■ **Instructions for the task**
Here is the task for the records below: repeat exactly the lines from the one with "- Scalar: three" to the one with "3. Start and", both included, and nothing else.

*** Dataset

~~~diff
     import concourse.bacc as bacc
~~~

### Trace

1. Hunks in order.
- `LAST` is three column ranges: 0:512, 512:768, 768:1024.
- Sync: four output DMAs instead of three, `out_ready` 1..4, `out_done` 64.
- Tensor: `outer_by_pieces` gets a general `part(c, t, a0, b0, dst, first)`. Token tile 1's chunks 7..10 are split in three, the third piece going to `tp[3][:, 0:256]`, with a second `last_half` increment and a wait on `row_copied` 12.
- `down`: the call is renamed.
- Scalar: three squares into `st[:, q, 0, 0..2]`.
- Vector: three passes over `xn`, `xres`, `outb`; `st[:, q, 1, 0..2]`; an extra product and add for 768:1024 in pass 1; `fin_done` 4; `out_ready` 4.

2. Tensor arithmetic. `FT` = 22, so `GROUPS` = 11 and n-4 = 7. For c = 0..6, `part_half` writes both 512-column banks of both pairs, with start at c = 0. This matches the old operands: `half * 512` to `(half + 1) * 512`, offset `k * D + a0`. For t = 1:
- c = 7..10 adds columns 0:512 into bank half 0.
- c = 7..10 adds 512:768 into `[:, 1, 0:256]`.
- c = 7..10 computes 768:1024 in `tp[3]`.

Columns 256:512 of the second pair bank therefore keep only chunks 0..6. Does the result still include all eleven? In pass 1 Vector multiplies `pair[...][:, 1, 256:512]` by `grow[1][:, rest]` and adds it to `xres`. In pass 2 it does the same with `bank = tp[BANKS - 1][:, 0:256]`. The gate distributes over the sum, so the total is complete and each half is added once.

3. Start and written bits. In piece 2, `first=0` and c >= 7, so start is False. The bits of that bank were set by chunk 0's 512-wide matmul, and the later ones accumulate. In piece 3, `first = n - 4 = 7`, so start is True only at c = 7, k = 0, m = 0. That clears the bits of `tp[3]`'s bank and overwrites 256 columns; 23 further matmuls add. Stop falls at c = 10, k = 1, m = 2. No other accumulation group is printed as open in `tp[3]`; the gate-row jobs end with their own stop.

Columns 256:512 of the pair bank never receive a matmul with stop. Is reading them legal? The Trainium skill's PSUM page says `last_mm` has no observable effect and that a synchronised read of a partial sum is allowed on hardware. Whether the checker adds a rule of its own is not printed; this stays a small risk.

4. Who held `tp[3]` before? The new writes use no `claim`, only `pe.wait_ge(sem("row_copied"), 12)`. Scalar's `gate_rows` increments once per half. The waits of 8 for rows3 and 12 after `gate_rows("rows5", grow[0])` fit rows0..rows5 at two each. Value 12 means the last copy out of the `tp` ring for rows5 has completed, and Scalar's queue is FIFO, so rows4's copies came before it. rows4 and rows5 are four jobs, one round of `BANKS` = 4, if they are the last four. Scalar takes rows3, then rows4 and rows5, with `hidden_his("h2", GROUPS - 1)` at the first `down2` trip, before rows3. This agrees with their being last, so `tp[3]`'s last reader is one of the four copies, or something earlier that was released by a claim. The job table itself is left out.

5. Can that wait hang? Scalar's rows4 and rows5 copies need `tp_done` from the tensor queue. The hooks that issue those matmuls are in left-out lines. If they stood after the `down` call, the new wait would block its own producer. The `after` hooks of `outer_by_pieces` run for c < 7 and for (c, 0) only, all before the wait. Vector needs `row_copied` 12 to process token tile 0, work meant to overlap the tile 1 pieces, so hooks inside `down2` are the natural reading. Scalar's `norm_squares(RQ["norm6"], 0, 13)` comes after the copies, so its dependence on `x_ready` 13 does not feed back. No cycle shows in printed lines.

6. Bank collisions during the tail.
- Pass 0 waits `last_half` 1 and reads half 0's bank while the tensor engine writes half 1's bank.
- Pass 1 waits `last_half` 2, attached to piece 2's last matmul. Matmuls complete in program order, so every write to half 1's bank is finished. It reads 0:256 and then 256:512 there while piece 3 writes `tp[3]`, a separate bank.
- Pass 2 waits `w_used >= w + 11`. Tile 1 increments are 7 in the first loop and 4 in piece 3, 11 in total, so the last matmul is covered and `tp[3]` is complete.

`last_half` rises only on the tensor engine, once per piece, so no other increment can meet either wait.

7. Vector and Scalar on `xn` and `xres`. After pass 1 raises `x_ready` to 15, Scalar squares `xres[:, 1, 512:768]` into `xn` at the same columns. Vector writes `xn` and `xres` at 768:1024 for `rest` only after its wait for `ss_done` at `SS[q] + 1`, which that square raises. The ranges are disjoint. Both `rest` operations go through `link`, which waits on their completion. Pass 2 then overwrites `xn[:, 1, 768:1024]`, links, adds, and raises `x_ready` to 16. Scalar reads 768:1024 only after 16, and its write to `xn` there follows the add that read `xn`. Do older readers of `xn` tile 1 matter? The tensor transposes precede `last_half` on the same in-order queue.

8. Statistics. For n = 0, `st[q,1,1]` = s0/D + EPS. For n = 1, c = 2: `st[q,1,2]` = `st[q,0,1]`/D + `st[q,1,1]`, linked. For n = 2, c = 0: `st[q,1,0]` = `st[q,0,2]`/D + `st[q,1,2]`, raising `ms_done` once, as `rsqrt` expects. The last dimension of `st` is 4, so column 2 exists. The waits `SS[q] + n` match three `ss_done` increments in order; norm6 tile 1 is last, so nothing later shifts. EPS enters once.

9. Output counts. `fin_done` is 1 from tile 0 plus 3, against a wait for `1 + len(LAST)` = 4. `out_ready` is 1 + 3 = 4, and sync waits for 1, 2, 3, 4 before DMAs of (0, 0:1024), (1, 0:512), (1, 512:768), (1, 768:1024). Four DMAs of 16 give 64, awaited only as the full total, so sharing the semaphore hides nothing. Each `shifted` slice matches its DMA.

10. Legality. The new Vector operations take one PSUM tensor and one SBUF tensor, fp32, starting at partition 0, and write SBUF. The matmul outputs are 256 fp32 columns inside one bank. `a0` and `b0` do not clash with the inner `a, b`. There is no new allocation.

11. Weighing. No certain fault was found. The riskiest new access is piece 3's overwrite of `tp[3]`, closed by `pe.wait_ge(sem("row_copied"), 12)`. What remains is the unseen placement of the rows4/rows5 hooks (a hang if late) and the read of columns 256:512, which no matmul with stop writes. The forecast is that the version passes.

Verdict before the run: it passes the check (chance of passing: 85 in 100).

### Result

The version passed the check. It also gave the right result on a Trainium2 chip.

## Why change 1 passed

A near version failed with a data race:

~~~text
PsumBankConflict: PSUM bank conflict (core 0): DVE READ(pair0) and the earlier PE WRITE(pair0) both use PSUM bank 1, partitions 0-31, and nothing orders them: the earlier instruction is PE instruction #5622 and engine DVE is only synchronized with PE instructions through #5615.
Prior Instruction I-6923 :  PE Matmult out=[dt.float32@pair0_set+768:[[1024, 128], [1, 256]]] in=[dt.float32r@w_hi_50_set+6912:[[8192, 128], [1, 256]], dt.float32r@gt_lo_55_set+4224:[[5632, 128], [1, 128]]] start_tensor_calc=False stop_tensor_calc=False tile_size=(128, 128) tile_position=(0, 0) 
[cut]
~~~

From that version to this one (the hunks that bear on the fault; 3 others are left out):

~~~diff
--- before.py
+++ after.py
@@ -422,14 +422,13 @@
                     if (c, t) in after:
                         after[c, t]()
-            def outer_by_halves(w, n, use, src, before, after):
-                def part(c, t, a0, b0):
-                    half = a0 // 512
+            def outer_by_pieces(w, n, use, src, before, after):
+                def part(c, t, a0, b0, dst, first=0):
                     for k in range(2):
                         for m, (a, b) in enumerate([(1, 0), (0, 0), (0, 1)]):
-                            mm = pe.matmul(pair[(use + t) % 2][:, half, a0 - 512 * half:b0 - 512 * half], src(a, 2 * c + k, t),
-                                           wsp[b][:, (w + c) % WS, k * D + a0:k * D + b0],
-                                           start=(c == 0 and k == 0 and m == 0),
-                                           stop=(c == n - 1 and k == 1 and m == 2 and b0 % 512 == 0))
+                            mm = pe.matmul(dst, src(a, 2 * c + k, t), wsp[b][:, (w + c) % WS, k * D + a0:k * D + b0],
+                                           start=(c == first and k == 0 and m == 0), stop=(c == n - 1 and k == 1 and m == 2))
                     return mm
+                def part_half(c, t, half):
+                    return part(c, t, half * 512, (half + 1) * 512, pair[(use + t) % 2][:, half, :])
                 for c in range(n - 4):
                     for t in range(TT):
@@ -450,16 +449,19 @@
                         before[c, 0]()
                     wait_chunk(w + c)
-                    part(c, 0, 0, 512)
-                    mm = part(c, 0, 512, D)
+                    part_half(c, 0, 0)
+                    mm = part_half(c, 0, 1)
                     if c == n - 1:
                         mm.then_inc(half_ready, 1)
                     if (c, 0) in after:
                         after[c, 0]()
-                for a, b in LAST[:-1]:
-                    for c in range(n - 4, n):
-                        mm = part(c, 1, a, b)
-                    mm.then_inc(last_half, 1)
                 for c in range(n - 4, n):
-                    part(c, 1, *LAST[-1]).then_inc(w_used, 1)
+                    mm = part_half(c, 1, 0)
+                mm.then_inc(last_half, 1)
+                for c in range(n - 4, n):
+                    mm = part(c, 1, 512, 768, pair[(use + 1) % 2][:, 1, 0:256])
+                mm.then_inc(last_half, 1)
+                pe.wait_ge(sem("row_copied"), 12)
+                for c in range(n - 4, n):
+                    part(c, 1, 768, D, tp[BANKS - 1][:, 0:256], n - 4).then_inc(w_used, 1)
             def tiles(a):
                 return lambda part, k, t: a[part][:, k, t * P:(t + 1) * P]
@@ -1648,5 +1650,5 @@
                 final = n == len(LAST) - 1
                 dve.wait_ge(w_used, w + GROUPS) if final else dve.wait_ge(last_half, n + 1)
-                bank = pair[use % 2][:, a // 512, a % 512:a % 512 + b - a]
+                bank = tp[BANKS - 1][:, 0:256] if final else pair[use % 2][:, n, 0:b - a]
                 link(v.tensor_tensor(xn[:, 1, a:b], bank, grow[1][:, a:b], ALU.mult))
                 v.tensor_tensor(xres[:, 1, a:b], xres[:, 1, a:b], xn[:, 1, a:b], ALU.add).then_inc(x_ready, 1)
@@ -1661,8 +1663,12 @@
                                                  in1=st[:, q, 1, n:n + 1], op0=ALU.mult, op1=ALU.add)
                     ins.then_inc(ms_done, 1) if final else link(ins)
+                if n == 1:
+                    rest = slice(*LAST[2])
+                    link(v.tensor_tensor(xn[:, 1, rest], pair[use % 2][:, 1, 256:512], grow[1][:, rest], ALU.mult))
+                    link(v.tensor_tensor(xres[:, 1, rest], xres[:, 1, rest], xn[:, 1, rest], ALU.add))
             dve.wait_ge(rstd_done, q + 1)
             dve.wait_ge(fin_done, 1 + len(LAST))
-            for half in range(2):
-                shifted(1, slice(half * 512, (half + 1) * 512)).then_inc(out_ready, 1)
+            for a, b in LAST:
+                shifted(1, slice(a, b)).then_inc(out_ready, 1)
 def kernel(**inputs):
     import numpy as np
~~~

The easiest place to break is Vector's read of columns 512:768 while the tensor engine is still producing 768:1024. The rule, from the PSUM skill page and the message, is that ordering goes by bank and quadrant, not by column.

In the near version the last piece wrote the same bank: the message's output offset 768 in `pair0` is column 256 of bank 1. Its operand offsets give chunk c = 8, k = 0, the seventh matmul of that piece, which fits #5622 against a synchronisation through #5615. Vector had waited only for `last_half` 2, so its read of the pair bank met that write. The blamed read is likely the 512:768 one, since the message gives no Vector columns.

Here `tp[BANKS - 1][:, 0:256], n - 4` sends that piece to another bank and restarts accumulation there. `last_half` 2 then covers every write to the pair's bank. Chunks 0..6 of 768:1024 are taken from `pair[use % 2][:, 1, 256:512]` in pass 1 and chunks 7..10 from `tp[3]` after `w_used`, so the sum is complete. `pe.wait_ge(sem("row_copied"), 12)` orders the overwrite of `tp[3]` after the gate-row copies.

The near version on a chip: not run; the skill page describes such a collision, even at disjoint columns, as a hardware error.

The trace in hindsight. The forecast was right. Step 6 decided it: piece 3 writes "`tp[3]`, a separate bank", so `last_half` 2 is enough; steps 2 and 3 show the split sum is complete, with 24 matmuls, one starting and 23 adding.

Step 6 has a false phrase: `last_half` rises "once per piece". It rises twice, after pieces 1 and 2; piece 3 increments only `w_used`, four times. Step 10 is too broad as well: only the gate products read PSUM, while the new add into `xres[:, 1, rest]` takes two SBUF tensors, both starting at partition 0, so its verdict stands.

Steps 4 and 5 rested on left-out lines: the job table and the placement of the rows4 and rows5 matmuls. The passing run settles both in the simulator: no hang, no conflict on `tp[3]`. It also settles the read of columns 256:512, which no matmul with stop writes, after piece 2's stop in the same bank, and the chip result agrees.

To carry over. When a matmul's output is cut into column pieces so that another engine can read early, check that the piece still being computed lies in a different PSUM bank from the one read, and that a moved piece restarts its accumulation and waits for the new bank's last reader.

******
*** Dataset

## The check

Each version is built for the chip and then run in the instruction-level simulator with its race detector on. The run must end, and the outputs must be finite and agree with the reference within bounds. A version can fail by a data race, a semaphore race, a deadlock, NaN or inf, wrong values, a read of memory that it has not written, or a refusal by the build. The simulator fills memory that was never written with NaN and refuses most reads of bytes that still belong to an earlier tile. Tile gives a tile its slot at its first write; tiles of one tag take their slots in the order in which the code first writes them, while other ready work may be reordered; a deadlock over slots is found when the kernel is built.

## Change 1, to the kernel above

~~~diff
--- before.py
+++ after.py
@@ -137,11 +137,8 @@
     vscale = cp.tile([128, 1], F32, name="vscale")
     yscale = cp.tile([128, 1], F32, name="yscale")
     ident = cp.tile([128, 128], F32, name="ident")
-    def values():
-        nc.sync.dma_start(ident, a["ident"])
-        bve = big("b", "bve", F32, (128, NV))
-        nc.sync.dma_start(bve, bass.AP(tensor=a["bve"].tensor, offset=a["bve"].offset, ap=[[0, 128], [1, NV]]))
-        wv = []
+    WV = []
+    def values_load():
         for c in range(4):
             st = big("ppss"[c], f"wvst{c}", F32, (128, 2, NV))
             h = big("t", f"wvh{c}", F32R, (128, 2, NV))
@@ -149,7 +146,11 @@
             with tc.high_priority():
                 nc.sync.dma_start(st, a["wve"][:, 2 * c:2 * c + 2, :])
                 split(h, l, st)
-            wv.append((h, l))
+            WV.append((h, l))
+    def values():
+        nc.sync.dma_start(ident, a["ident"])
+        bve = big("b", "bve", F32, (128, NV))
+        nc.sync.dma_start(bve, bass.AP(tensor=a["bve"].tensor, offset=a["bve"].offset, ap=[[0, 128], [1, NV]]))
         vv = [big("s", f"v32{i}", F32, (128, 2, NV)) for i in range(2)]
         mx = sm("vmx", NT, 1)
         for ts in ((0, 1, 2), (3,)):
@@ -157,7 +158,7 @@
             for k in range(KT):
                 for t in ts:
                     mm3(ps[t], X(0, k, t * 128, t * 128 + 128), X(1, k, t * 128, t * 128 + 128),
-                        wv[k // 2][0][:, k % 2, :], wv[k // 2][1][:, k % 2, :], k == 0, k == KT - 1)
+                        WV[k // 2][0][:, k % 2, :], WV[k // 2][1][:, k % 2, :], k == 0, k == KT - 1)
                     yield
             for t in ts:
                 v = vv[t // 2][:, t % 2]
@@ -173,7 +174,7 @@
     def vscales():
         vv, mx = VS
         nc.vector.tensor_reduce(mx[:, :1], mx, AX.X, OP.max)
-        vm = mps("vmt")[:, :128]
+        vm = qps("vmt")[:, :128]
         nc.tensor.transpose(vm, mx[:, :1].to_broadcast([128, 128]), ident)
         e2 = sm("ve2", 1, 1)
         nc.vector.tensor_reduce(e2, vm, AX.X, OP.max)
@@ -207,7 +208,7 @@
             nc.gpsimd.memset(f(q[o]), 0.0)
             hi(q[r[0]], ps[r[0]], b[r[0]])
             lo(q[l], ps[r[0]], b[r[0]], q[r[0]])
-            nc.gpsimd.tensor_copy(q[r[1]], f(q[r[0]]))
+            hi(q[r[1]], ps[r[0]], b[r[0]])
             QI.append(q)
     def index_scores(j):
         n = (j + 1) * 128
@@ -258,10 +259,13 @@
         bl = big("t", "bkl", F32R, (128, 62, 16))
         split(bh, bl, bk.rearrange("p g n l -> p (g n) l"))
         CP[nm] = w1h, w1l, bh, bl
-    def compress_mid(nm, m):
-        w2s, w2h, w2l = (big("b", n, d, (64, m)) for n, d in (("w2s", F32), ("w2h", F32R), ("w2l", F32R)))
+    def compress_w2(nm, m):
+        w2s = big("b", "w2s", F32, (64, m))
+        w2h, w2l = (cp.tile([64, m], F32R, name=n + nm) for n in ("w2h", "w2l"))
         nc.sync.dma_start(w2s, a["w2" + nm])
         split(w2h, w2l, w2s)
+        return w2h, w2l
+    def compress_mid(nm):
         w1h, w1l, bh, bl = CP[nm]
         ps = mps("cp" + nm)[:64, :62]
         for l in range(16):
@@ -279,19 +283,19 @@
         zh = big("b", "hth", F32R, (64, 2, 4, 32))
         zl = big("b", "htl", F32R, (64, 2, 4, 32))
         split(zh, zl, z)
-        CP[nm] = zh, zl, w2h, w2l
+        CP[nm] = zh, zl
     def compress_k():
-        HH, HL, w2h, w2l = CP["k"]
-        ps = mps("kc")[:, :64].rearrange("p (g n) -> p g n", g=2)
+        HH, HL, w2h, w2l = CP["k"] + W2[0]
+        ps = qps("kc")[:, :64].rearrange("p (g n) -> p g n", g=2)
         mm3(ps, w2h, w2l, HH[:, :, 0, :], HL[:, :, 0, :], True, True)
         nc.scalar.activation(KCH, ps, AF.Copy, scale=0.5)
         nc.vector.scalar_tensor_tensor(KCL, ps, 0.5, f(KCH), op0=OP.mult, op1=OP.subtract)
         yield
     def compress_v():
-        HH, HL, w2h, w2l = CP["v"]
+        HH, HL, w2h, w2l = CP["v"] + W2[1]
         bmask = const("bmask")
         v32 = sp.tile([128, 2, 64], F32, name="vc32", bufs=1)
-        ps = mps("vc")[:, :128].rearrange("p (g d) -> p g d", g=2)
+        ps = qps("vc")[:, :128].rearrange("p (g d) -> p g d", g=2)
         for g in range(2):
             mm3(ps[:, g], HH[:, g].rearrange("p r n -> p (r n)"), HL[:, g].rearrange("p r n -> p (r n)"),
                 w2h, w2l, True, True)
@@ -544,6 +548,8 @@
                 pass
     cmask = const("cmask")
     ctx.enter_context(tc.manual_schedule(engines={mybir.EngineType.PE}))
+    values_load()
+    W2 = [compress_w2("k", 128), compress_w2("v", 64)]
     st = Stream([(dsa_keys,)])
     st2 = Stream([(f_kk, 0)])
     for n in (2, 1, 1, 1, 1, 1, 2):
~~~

******
*** Dataset

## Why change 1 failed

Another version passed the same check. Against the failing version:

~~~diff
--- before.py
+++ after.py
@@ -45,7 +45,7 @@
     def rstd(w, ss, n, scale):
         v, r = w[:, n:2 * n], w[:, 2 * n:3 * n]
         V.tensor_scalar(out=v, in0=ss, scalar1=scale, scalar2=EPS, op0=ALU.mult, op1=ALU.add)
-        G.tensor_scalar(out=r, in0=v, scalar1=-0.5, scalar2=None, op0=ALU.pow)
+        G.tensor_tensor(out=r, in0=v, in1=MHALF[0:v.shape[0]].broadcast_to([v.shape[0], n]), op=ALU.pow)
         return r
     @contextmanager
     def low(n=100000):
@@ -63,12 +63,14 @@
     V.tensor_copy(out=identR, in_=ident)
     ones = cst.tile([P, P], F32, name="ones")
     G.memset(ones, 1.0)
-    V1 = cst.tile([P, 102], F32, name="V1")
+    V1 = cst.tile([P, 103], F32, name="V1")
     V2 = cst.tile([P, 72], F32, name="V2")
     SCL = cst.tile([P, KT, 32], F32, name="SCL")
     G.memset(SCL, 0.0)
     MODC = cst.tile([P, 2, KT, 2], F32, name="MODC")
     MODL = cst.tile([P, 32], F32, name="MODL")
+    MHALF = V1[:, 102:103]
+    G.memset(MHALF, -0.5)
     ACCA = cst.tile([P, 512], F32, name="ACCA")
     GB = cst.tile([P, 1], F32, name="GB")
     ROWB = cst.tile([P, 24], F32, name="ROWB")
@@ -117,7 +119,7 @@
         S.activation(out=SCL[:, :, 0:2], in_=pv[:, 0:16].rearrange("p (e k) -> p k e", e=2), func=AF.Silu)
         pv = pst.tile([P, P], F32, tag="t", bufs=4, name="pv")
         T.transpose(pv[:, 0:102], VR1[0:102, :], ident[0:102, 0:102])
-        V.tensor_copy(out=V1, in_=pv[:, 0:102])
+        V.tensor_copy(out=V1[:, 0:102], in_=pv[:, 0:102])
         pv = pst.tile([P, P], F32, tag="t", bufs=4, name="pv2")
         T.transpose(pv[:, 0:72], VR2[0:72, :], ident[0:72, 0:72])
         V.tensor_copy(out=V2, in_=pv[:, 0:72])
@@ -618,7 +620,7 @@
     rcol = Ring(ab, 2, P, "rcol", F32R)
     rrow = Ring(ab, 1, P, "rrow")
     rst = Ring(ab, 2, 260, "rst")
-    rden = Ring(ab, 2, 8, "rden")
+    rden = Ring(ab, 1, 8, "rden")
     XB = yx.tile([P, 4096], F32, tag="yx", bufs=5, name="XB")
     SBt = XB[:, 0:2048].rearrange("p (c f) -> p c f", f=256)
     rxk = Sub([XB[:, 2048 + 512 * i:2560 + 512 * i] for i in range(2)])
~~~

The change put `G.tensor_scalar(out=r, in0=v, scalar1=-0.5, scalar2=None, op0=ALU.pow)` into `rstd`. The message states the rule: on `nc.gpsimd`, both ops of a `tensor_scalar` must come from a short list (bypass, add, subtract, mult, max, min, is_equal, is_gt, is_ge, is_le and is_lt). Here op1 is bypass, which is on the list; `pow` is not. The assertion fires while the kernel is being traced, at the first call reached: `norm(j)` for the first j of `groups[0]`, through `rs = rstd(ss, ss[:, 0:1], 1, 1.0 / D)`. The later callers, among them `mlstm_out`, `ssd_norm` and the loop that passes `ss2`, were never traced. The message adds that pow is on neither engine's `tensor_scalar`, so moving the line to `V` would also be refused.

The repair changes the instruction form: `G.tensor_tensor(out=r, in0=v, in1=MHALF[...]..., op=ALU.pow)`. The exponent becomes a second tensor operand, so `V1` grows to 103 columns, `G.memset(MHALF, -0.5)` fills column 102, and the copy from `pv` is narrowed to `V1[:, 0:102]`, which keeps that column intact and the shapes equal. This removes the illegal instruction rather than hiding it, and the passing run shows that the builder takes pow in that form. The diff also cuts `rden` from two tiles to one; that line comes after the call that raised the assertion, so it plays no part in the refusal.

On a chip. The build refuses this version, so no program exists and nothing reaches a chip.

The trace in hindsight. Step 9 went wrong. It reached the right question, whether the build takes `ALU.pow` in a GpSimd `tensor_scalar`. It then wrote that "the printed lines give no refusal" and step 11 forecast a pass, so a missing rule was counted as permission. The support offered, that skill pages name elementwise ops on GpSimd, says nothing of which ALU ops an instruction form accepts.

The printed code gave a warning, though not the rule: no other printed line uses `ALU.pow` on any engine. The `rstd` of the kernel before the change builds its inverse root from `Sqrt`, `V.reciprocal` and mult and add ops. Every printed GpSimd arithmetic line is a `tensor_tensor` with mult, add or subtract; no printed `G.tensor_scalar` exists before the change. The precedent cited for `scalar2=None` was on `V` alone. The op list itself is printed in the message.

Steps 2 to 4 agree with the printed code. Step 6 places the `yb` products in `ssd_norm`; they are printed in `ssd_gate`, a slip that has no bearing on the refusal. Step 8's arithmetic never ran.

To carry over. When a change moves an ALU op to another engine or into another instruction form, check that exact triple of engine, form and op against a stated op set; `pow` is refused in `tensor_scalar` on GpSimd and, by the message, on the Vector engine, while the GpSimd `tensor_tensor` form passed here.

******

■ **Exercise answer**
- Scalar: three squares into `st[:, q, 0, 0..2]`.
- Vector: three passes over `xn`, `xres`, `outb`; `st[:, q, 1, 0..2]`; an extra product and add for 768:1024 in pass 1; `fin_done` 4; `out_ready` 4.

2. Tensor arithmetic. `FT` = 22, so `GROUPS` = 11 and n-4 = 7. For c = 0..6, `part_half` writes both 512-column banks of both pairs, with start at c = 0. This matches the old operands: `half * 512` to `(half + 1) * 512`, offset `k * D + a0`. For t = 1:
- c = 7..10 adds columns 0:512 into bank half 0.
- c = 7..10 adds 512:768 into `[:, 1, 0:256]`.
- c = 7..10 computes 768:1024 in `tp[3]`.

Columns 256:512 of the second pair bank therefore keep only chunks 0..6. Does the result still include all eleven? In pass 1 Vector multiplies `pair[...][:, 1, 256:512]` by `grow[1][:, rest]` and adds it to `xres`. In pass 2 it does the same with `bank = tp[BANKS - 1][:, 0:256]`. The gate distributes over the sum, so the total is complete and each half is added once.

3. Start and written bits. In piece 2, `first=0` and c >= 7, so start is False. The bits of that bank were set by chunk 0's 512-wide matmul, and the later ones accumulate. In piece 3, `first = n - 4 = 7`, so start is True only at c = 7, k = 0, m = 0. That clears the bits of `tp[3]`'s bank and overwrites 256 columns; 23 further matmuls add. Stop falls at c = 10, k = 1, m = 2. No other accumulation group is printed as open in `tp[3]`; the gate-row jobs end with their own stop.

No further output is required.